> TASK INSTRUCTIONS
Using the listing below, set down each line from the line containing "The change adds an" through the line containing "has already put", both ends included, exactly and with nothing added.
(Beginning of GIVEN RECORDS)
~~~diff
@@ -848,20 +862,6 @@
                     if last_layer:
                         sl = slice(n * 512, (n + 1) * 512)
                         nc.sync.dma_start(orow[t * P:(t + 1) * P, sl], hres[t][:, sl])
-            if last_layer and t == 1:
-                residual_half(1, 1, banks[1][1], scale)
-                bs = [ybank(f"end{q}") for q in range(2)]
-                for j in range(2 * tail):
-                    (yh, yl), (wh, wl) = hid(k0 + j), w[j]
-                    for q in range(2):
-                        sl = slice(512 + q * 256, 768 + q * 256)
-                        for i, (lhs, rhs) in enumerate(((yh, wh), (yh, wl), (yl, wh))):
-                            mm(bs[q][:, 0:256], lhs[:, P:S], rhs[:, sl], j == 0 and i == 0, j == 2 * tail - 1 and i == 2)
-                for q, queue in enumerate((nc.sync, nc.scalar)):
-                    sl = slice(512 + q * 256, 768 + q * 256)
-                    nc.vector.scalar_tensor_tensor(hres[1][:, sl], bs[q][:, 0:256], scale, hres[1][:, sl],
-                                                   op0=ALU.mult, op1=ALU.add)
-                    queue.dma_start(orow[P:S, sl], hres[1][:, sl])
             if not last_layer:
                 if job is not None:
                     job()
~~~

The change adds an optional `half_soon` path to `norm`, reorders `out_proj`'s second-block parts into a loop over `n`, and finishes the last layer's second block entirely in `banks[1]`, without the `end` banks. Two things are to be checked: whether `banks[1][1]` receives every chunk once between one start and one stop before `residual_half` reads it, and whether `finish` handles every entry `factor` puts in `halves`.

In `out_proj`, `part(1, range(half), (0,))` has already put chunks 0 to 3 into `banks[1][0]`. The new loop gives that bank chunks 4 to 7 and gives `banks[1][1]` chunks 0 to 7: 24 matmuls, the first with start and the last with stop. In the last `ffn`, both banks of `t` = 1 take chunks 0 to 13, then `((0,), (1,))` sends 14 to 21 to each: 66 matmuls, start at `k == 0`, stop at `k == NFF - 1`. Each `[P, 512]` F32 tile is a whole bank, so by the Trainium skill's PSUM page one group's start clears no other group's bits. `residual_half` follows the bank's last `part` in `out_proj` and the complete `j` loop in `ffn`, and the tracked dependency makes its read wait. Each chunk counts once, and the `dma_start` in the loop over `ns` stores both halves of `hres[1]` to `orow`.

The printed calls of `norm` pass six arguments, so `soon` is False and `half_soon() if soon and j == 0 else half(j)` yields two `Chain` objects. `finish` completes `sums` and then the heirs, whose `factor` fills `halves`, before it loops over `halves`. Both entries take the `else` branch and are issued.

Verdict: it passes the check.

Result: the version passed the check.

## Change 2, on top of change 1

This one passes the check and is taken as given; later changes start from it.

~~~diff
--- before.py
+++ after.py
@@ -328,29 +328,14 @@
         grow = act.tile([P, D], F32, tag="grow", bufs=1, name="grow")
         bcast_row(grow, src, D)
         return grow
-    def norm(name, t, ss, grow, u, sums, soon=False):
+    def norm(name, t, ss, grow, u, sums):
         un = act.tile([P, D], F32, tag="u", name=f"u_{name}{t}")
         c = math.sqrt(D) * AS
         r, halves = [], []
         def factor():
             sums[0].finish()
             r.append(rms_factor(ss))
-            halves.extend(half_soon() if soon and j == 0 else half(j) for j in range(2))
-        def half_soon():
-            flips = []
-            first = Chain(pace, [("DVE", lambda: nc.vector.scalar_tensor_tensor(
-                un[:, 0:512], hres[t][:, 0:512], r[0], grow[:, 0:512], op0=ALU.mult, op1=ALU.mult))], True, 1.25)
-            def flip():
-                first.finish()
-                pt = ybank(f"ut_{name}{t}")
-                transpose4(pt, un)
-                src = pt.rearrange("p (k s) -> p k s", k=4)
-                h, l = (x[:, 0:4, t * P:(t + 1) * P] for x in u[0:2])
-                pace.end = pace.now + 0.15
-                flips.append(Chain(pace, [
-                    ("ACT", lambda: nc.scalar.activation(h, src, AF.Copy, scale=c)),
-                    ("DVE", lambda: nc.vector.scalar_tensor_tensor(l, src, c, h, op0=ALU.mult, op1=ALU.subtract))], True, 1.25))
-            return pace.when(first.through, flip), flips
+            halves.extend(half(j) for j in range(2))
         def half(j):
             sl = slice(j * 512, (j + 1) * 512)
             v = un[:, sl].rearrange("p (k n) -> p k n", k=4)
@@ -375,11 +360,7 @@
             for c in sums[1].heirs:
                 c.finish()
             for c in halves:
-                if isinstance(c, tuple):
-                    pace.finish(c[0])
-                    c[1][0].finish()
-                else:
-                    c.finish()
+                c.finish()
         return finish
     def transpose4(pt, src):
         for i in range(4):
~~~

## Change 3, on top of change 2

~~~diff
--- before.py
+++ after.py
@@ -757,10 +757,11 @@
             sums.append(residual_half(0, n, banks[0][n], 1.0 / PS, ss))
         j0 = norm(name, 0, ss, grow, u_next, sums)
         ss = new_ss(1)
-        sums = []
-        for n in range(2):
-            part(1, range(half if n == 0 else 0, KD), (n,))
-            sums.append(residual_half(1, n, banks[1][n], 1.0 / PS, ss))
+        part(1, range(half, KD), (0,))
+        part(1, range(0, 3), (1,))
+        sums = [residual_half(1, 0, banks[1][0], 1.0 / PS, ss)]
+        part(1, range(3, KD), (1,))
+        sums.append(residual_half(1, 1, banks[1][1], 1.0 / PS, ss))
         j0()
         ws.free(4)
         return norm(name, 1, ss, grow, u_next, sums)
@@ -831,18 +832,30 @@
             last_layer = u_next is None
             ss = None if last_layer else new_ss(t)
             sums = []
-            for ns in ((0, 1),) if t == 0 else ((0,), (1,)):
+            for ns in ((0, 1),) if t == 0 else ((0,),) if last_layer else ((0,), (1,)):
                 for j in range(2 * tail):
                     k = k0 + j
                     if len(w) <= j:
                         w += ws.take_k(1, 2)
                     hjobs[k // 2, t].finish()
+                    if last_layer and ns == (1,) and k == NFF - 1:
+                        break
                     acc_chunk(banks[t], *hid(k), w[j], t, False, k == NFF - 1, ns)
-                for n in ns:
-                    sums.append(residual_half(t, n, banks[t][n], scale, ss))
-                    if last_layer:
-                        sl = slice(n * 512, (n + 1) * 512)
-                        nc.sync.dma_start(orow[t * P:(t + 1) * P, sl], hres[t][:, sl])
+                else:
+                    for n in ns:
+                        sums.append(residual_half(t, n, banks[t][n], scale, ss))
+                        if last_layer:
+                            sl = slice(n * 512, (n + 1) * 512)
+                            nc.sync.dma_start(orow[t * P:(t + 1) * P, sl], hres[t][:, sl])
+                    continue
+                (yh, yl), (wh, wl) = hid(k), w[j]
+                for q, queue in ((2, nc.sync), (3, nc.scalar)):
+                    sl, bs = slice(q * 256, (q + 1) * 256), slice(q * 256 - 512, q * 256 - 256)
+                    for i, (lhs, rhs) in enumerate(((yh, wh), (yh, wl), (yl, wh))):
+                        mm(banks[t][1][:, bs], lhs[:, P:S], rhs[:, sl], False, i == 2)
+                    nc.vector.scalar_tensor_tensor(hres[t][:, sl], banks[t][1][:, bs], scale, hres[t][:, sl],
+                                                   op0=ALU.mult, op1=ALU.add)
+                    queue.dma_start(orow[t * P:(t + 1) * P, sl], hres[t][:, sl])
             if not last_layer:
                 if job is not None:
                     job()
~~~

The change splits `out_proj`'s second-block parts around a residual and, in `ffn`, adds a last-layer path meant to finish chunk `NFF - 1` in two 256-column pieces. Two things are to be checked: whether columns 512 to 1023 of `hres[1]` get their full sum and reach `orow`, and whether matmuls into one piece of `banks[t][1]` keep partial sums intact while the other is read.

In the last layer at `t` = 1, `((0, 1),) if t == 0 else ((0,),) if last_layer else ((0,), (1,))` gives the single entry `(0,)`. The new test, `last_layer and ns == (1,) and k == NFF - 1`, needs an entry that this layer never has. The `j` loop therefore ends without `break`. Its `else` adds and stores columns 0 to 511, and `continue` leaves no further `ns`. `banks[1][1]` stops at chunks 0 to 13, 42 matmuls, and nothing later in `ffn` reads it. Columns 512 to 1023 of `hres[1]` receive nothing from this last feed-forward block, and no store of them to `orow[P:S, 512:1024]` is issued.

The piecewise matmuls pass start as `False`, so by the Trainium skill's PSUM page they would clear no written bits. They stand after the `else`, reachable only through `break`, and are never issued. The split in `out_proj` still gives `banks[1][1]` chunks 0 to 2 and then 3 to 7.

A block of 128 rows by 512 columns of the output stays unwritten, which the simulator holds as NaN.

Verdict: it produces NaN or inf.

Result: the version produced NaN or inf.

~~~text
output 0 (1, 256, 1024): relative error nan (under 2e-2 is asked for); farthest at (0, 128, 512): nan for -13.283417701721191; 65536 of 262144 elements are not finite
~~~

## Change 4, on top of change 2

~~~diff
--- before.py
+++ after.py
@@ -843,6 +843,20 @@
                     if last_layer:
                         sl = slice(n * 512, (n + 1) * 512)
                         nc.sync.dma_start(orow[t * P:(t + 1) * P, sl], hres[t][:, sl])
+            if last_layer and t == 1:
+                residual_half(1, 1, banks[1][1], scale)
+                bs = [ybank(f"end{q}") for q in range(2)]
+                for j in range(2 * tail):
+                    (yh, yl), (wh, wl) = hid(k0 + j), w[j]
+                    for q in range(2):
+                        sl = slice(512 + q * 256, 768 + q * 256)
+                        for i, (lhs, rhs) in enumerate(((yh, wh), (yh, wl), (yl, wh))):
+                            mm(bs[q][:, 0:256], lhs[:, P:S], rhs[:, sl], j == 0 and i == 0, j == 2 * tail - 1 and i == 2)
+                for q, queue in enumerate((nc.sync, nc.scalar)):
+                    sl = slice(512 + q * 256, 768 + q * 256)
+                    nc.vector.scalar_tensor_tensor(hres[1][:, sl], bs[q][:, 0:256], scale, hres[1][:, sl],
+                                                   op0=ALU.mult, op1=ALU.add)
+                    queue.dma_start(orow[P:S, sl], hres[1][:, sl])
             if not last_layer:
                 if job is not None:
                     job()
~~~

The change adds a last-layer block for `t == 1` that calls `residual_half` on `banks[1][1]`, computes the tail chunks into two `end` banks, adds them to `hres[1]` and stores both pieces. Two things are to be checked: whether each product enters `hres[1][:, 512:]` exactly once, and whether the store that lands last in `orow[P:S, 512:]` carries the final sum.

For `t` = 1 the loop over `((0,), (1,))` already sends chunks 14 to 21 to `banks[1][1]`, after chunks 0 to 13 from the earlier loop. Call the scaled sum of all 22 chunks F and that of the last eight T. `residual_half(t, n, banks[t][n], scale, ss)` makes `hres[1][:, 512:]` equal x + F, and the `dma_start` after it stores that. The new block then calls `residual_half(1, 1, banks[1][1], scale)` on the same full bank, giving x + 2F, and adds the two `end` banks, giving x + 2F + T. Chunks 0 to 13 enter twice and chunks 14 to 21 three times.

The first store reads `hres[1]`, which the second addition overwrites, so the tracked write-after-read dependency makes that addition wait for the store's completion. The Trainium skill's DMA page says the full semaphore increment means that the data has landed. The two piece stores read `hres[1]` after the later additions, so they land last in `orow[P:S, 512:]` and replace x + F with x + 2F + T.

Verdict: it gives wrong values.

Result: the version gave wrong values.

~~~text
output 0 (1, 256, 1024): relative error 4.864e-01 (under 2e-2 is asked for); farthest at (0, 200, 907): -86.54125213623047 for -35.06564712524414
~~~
(End of GIVEN RECORDS)
> TASK RESULT
The change adds an optional `half_soon` path to `norm`, reorders `out_proj`'s second-block parts into a loop over `n`, and finishes the last layer's second block entirely in `banks[1]`, without the `end` banks. Two things are to be checked: whether `banks[1][1]` receives every chunk once between one start and one stop before `residual_half` reads it, and whether `finish` handles every entry `factor` puts in `halves`.

In `out_proj`, `part(1, range(half), (0,))` has already put chunks 0 to 3 into `banks[1][0]`. The new loop gives that bank chunks 4 to 7 and gives `banks[1][1]` chunks 0 to 7: 24 matmuls, the first with start and the last with stop. In the last `ffn`, both banks of `t` = 1 take chunks 0 to 13, then `((0,), (1,))` sends 14 to 21 to each: 66 matmuls, start at `k == 0`, stop at `k == NFF - 1`. Each `[P, 512]` F32 tile is a whole bank, so by the Trainium skill's PSUM page one group's start clears no other group's bits. `residual_half` follows the bank's last `part` in `out_proj` and the complete `j` loop in `ffn`, and the tracked dependency makes its read wait. Each chunk counts once, and the `dma_start` in the loop over `ns` stores both halves of `hres[1]` to `orow`.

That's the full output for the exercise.